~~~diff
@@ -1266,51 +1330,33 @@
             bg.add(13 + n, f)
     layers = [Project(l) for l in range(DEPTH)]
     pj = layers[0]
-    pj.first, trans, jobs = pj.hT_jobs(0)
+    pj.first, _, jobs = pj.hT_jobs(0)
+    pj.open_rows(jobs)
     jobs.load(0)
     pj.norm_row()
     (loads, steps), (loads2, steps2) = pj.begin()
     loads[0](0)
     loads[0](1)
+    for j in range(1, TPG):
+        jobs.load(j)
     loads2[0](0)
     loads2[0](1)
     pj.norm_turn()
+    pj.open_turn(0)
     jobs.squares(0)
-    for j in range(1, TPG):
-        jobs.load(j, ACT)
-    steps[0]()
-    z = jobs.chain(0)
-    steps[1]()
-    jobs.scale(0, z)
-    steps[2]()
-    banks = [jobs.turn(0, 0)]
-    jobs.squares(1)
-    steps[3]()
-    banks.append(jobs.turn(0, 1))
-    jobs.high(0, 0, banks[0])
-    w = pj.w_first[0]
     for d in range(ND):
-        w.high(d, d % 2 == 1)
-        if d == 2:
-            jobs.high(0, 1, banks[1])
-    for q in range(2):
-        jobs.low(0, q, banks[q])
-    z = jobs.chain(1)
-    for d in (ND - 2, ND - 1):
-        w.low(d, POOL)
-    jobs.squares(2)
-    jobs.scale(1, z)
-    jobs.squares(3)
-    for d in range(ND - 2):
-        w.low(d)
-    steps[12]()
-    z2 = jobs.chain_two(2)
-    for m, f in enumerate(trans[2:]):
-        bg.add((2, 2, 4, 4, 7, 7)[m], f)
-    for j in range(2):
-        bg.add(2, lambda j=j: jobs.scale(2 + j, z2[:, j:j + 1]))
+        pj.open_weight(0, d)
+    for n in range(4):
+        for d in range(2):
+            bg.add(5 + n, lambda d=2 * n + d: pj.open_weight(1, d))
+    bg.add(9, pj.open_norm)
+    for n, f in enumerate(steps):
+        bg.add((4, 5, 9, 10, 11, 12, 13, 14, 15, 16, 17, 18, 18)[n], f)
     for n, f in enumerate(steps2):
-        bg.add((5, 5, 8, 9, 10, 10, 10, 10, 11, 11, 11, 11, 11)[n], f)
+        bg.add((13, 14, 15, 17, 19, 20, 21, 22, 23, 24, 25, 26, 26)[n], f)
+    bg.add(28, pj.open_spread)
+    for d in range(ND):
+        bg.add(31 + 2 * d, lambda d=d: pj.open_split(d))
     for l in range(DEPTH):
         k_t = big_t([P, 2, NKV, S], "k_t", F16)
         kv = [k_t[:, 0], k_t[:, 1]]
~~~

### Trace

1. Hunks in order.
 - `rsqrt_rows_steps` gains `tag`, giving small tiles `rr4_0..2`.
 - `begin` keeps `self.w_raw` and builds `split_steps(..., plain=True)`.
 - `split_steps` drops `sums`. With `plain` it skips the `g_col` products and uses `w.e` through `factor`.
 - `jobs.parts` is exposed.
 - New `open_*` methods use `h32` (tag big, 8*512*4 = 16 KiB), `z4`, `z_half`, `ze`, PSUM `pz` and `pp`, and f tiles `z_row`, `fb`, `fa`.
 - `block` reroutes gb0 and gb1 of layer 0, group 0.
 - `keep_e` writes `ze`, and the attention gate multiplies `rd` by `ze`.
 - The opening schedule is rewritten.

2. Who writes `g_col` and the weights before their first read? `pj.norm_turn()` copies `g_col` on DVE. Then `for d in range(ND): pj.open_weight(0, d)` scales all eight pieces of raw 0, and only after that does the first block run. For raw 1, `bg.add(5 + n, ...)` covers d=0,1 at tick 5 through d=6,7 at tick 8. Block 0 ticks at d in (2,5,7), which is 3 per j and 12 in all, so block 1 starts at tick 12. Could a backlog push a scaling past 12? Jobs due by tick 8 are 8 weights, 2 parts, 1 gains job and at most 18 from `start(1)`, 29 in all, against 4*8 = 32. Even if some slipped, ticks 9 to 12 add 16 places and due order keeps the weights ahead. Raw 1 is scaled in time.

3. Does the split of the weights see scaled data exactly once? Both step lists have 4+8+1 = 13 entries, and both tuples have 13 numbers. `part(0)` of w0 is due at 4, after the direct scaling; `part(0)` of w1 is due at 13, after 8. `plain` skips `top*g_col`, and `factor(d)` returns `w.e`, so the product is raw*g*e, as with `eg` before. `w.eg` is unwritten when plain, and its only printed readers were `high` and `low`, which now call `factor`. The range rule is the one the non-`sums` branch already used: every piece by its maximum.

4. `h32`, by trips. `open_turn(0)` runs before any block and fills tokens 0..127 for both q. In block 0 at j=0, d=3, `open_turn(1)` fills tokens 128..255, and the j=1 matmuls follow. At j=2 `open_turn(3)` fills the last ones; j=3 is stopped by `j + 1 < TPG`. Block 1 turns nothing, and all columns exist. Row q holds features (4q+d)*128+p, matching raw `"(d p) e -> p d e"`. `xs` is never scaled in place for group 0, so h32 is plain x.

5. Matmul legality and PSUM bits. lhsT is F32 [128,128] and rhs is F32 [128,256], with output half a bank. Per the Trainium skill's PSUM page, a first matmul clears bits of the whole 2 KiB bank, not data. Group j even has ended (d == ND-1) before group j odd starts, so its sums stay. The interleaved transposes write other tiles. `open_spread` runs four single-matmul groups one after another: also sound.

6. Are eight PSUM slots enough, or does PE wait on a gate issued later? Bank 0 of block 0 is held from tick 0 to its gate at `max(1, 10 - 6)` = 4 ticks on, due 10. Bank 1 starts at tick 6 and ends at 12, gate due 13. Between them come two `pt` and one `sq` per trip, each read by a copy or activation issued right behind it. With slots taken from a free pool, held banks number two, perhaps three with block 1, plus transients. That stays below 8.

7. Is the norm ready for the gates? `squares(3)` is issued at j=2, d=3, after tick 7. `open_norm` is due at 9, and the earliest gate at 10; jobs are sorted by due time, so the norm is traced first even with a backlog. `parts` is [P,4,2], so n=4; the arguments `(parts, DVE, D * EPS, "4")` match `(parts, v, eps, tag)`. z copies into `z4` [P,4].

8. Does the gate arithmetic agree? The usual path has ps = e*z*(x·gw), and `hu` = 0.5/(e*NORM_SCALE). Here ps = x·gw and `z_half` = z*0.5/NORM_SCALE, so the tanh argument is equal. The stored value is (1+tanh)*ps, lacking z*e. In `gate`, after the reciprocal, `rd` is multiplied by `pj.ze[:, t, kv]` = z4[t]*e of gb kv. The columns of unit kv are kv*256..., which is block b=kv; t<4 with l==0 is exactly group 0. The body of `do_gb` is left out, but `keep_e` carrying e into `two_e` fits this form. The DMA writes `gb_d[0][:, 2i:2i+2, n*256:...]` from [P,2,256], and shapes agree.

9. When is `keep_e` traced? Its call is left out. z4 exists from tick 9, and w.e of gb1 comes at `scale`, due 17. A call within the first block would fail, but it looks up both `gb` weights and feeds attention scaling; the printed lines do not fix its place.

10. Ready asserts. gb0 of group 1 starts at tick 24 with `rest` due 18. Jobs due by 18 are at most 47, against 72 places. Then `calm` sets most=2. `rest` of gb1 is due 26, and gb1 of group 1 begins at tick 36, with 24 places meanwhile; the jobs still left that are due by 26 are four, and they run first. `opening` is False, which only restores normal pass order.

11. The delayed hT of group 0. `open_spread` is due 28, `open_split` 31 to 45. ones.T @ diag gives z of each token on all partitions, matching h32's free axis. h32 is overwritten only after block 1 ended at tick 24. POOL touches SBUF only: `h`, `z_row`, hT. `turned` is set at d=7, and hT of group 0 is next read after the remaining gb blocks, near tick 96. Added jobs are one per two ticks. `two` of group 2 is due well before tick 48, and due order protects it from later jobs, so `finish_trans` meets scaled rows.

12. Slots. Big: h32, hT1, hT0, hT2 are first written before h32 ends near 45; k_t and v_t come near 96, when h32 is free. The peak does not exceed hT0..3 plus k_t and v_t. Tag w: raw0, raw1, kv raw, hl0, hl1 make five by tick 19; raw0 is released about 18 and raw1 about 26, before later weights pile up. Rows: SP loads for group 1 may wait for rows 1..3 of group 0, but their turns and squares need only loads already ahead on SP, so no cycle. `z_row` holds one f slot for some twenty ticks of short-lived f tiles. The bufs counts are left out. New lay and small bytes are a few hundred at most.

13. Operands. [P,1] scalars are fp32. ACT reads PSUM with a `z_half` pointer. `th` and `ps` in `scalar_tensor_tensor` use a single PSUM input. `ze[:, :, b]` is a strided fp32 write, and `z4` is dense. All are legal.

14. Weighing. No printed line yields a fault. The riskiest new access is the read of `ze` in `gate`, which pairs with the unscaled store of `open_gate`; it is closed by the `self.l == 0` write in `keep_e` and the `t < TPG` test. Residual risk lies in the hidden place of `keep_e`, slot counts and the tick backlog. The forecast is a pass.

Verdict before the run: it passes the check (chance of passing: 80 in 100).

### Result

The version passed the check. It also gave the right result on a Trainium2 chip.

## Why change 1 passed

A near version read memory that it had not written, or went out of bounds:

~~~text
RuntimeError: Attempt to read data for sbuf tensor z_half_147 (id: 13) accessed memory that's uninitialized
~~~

How to complete this task —
Write down only how many lines of the entries above include the word "self".

Solution for this task —
2